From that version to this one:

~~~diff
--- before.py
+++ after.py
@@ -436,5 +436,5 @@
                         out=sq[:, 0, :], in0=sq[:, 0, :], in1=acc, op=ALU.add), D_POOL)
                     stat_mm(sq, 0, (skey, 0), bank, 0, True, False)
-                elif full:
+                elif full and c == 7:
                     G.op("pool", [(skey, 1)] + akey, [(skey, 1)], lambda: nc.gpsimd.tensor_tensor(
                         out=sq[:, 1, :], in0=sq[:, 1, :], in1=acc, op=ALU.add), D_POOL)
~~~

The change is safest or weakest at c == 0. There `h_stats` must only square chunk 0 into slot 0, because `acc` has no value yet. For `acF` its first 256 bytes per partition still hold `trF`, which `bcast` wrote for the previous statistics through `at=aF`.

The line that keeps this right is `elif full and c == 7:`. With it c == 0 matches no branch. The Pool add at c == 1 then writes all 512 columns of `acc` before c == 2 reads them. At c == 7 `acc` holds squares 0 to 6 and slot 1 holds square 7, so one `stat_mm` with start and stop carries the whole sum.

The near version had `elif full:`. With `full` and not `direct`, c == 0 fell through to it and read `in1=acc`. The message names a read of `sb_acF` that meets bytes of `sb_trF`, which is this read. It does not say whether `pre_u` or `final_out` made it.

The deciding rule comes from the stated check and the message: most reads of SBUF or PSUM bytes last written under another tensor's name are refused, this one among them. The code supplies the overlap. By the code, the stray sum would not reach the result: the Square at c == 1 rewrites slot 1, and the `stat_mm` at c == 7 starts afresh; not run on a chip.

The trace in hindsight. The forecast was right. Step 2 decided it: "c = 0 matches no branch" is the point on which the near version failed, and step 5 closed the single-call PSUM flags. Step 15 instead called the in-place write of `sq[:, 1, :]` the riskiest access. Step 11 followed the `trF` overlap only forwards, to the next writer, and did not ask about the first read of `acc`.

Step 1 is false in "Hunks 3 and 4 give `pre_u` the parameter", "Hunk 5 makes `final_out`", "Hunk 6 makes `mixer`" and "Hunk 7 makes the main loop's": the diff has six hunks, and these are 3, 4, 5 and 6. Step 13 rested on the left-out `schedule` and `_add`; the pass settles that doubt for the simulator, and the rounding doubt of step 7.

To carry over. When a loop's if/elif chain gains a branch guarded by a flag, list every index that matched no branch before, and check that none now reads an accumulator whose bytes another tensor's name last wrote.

━━━━━━━━━━━━━━━━━━━━

**Description of the task:** Looking at the entries above, say how many lines contain the word "loop". Nothing but the number is needed.

**Solved exercise:** 2